▶ **What to do**
Within the material, how many of the lines include the word "issues"? State only that number.

*** Opening of Material for the task ***

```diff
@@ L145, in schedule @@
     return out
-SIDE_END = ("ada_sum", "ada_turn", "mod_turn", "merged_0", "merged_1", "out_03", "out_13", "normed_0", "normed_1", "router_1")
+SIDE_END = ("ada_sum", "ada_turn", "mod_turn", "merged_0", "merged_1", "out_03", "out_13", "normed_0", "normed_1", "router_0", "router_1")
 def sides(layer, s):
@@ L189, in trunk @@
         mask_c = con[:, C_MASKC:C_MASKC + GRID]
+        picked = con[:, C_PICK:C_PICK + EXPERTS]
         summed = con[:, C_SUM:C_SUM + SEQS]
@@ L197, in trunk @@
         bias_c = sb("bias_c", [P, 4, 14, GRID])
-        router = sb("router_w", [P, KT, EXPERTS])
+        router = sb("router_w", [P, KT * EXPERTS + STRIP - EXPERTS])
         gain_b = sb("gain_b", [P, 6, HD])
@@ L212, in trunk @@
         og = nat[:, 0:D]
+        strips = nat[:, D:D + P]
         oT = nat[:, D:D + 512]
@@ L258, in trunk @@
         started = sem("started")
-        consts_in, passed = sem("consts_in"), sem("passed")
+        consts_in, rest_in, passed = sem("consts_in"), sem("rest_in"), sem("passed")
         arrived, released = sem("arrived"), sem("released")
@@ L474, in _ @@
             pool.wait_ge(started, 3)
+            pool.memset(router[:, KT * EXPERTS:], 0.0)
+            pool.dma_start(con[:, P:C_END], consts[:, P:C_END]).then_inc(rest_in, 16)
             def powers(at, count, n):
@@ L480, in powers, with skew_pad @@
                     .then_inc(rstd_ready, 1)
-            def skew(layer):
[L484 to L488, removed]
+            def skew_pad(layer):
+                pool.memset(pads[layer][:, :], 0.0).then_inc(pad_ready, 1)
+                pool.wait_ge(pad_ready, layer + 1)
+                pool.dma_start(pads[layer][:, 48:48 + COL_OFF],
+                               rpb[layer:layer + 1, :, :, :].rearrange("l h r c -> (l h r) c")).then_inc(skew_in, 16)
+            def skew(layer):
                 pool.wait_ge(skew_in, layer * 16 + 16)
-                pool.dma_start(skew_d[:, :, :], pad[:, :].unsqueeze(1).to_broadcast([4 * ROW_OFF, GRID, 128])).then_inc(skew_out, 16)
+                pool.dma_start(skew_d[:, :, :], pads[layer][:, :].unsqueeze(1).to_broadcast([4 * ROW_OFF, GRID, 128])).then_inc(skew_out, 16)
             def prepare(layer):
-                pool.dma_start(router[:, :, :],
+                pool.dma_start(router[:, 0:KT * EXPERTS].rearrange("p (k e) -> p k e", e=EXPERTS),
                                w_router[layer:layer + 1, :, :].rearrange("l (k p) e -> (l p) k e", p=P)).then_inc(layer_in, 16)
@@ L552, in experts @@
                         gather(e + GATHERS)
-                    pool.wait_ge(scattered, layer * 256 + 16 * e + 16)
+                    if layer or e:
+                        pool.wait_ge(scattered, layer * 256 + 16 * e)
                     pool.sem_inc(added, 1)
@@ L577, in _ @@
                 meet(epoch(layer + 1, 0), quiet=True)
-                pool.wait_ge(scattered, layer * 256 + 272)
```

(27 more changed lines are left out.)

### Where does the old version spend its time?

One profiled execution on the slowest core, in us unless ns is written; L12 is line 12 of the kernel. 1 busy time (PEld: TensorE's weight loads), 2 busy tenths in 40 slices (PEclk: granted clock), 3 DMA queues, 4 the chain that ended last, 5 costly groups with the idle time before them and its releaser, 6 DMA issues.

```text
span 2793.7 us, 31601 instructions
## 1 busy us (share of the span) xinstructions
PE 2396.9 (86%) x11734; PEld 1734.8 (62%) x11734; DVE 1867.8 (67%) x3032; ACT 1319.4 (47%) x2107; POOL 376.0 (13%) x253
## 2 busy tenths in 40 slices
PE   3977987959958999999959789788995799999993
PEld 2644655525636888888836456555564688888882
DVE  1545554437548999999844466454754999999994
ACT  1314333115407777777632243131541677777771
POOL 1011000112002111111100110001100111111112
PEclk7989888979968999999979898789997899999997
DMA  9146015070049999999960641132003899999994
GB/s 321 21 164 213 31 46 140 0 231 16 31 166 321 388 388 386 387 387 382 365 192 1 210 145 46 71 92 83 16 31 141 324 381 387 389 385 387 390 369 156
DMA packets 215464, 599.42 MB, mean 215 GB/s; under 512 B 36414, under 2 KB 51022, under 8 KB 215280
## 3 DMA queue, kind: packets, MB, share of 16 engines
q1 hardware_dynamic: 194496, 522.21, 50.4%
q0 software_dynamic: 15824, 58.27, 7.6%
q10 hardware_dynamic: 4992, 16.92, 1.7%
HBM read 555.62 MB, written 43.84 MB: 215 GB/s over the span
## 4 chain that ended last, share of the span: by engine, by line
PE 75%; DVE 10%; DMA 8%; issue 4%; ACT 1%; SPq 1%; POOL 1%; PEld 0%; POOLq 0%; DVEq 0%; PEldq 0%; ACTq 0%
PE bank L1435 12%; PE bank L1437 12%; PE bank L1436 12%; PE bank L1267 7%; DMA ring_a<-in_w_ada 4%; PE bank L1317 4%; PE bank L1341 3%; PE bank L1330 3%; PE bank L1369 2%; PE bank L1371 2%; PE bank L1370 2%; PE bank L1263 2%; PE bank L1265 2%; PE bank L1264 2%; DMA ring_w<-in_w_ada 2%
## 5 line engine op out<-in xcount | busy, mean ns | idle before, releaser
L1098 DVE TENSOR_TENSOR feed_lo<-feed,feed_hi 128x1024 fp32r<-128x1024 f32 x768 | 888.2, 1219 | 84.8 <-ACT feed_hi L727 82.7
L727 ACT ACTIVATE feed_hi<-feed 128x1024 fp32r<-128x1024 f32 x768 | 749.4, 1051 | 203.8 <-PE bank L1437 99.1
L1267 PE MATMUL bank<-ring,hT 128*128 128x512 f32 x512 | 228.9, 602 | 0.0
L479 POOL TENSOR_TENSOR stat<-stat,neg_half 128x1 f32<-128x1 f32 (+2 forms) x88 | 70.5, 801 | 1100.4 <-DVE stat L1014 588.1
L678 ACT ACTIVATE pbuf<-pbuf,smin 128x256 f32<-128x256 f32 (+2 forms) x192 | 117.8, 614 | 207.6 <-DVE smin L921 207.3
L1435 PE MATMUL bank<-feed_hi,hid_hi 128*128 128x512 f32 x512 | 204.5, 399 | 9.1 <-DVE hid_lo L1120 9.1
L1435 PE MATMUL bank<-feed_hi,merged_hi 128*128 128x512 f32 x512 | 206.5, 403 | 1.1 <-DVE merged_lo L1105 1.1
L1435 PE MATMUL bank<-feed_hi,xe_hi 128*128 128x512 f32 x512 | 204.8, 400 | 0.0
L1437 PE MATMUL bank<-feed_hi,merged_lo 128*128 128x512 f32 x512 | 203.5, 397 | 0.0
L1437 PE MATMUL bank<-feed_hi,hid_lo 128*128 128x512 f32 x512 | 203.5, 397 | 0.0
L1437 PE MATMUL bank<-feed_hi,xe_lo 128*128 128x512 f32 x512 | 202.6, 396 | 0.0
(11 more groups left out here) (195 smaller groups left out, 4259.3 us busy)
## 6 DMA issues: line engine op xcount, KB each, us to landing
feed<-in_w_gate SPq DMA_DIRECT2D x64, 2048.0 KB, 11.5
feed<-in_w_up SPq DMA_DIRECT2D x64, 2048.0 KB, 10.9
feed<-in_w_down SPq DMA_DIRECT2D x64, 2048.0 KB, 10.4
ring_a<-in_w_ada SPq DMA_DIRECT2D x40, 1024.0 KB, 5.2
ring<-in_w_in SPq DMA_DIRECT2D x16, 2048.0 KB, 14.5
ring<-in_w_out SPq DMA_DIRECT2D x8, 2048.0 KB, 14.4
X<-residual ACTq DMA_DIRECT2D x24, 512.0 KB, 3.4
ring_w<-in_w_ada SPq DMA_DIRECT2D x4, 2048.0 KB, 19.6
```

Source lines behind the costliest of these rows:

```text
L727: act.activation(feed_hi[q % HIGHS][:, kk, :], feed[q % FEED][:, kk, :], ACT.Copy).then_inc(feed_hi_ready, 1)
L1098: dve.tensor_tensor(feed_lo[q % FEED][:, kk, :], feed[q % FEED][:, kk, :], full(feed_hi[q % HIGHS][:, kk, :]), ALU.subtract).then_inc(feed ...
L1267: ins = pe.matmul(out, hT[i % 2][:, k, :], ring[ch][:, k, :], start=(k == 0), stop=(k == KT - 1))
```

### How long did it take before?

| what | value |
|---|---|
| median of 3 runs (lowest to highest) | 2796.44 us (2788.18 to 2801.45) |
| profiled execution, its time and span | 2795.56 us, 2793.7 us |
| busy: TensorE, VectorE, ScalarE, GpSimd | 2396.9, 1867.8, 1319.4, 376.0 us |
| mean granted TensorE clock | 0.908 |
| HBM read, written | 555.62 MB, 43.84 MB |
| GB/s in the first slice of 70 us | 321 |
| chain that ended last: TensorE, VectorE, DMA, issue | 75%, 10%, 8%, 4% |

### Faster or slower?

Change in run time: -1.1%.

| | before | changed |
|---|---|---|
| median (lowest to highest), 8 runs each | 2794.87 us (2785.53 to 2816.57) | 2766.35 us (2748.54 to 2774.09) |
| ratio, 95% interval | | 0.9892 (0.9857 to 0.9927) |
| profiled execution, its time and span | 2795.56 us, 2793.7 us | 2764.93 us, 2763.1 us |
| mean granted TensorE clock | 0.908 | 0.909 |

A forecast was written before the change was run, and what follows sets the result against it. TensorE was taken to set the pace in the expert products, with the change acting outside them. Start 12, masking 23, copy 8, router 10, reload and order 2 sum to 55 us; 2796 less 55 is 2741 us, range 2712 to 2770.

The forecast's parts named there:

*** Close of Material for the task ***

▶ **Response area**
2